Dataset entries
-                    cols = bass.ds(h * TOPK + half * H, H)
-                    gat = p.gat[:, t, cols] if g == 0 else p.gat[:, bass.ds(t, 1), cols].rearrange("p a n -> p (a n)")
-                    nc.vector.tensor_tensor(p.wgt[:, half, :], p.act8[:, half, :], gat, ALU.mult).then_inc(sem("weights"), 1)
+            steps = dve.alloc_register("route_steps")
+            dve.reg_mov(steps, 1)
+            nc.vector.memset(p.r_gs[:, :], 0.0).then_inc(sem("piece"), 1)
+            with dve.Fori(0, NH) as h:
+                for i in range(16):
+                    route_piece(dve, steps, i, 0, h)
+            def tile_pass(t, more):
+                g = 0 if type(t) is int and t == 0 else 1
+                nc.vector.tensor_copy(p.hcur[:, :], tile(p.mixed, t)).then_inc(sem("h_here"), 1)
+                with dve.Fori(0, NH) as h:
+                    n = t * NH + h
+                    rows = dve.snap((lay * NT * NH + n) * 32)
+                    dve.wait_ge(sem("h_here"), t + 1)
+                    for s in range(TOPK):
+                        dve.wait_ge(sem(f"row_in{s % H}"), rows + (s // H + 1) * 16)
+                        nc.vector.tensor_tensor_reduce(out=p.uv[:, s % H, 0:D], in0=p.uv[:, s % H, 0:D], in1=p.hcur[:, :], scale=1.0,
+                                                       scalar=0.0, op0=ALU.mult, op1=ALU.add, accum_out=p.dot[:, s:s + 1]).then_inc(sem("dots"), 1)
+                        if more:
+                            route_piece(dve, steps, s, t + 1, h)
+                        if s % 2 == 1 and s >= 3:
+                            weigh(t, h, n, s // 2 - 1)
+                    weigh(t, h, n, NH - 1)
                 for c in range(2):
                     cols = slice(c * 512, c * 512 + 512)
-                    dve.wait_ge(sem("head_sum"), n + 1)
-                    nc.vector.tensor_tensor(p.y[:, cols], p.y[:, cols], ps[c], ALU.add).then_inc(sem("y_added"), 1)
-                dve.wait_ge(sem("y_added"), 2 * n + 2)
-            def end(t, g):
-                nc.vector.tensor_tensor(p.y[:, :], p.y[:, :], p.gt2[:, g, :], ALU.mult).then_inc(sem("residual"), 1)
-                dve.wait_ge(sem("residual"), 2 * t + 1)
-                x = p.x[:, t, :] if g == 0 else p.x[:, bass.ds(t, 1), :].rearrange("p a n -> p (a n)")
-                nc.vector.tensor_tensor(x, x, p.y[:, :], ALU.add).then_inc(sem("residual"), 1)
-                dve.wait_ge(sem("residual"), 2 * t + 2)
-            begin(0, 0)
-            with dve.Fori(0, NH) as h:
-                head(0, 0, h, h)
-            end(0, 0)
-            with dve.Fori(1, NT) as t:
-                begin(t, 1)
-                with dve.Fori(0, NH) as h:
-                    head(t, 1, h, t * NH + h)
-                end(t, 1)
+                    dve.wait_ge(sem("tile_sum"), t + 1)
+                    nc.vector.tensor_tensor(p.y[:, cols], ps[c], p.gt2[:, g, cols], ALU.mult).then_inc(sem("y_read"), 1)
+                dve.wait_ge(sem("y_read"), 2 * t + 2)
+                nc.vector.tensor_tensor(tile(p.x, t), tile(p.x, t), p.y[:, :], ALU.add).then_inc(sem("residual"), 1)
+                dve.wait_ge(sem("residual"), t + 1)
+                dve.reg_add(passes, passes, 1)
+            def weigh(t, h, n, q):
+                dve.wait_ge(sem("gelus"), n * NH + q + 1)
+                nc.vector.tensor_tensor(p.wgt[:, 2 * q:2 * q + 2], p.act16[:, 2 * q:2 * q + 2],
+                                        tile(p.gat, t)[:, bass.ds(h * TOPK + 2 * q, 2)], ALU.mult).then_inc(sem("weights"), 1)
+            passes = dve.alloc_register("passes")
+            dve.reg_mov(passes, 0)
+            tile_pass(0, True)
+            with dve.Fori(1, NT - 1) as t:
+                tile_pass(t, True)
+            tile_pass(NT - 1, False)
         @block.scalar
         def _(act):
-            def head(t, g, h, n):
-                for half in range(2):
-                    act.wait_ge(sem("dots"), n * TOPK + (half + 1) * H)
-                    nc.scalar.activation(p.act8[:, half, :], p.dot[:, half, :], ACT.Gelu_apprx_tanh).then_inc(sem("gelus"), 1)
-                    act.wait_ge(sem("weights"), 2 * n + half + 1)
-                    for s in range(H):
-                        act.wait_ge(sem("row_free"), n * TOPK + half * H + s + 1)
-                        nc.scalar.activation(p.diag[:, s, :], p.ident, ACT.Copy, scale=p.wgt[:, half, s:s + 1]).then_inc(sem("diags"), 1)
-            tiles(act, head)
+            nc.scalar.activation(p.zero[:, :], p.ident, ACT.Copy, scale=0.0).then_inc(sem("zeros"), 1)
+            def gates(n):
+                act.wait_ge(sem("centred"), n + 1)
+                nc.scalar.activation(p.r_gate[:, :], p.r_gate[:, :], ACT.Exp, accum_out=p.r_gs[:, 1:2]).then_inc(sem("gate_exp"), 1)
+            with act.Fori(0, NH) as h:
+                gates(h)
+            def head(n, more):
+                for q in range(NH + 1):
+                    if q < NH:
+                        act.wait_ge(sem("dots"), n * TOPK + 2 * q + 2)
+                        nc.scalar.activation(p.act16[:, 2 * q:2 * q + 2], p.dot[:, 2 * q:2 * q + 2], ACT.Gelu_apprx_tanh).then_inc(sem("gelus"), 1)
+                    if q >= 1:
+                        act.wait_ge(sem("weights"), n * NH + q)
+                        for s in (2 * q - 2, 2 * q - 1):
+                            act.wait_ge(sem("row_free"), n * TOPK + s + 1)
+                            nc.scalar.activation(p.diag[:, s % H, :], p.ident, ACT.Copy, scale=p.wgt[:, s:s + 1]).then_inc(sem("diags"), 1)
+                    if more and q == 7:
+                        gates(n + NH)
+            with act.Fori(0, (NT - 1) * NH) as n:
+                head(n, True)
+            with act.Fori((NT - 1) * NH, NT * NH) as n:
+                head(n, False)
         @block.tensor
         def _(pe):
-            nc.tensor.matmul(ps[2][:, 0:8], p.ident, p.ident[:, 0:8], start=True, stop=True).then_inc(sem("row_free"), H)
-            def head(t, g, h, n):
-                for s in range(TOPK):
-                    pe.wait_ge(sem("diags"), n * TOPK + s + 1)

— Exercise details —
Check the data for the word "passes" and pull out the lines that have it.

— Response to this exercise —
+                dve.reg_add(passes, passes, 1)
+            passes = dve.alloc_register("passes")
+            dve.reg_mov(passes, 0)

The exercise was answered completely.